**The task**
Among the entries, find the lines with the string "cites" and copy them.

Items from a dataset
---

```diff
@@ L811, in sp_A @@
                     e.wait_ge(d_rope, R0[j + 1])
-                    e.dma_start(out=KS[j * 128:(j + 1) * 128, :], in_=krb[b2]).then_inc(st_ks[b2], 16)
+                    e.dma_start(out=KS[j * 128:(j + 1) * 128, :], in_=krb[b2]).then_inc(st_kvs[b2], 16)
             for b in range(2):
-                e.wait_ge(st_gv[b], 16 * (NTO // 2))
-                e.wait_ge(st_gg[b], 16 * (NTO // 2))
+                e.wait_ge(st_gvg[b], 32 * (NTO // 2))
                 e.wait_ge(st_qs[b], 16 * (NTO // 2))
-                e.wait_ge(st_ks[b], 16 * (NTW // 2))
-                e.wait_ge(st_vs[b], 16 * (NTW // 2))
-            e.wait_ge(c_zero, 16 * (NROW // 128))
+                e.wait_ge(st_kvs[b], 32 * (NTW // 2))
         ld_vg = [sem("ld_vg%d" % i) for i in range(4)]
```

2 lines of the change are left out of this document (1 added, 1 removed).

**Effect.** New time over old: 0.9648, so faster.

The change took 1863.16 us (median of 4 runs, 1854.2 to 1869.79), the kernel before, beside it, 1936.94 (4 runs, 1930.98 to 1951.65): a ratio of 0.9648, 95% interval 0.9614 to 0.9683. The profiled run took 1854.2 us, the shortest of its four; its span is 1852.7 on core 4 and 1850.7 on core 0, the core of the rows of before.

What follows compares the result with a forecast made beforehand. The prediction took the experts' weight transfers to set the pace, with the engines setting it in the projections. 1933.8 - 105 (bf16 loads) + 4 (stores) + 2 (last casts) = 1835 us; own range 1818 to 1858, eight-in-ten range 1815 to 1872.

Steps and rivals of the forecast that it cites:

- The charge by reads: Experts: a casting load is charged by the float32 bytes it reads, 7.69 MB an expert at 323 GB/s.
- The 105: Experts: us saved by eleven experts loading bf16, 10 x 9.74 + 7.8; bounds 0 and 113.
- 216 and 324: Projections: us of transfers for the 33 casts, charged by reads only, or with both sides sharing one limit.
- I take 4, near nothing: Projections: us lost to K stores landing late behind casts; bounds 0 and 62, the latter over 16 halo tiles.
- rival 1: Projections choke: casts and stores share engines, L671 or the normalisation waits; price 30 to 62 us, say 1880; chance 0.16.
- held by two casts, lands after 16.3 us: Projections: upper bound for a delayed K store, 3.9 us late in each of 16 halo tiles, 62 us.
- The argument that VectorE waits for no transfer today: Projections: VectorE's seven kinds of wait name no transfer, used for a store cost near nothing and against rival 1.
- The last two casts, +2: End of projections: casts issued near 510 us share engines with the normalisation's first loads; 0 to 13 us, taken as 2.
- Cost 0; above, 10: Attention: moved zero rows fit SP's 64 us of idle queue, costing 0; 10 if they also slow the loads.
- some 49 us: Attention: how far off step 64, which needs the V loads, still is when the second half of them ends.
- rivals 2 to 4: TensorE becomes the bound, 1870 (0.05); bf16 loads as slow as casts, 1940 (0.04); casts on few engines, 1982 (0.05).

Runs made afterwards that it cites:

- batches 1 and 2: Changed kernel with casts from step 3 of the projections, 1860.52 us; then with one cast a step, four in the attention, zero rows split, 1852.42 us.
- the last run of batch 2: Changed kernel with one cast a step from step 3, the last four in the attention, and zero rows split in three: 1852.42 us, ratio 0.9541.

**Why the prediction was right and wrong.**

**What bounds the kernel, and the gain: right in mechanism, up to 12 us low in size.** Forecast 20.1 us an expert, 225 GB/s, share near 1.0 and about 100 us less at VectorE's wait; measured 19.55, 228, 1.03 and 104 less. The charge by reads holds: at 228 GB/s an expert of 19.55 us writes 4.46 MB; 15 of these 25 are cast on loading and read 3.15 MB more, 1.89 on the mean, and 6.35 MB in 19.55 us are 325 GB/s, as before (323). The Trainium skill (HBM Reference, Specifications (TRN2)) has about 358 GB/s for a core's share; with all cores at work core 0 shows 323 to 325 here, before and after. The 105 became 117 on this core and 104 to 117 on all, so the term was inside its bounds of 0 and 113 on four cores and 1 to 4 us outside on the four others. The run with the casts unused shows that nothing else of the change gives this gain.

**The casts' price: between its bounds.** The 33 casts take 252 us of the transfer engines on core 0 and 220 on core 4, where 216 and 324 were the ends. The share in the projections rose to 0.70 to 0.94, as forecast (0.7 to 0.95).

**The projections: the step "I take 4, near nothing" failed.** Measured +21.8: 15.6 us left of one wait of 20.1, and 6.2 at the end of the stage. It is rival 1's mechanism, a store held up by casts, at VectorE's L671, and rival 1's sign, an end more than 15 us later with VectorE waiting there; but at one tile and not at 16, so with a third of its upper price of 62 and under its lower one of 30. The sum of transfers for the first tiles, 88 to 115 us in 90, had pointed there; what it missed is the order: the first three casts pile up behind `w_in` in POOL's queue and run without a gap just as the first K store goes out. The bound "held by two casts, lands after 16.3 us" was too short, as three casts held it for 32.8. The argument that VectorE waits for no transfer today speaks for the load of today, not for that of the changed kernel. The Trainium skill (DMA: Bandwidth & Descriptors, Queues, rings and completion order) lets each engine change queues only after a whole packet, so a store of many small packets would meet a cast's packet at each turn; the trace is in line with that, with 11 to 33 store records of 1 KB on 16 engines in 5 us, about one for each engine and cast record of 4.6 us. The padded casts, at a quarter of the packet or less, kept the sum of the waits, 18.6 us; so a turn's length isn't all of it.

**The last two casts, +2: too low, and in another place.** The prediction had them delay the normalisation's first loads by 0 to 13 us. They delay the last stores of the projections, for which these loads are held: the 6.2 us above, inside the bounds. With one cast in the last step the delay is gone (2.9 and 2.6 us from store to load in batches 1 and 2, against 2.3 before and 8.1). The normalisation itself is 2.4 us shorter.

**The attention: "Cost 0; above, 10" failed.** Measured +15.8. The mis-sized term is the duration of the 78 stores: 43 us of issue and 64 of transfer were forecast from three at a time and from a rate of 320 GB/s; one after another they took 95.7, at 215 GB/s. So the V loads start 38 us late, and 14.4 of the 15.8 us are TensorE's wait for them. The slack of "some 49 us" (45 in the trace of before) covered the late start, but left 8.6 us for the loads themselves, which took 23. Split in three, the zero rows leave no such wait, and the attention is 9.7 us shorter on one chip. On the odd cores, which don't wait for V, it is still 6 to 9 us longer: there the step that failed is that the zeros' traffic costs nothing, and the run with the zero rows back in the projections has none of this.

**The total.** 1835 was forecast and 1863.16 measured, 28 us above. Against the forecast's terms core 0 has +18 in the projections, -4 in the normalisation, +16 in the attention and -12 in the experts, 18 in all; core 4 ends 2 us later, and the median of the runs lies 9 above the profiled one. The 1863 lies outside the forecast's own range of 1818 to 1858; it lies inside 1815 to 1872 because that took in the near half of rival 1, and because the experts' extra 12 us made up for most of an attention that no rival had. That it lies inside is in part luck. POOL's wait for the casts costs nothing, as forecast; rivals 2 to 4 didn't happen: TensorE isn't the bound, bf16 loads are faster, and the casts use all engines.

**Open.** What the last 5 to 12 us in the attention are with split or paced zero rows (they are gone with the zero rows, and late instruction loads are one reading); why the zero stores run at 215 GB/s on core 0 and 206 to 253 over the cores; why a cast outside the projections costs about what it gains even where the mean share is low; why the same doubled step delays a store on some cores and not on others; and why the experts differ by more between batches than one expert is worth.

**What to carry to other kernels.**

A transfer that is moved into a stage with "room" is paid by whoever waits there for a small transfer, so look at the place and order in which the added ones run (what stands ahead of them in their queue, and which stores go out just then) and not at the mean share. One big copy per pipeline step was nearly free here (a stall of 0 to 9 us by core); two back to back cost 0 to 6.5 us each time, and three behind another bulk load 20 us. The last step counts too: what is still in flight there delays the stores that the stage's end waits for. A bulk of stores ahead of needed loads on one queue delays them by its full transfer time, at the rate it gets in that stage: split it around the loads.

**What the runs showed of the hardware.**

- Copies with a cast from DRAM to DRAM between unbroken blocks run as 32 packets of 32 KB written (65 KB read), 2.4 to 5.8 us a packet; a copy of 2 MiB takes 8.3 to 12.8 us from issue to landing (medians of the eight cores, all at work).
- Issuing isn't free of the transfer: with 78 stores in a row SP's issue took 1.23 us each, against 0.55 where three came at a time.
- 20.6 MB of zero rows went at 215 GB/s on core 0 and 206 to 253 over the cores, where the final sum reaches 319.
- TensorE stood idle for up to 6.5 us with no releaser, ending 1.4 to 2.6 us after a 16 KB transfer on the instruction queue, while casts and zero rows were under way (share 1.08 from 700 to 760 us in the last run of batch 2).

---

**Written answer**
Steps and rivals of the forecast that it cites:
Runs made afterwards that it cites:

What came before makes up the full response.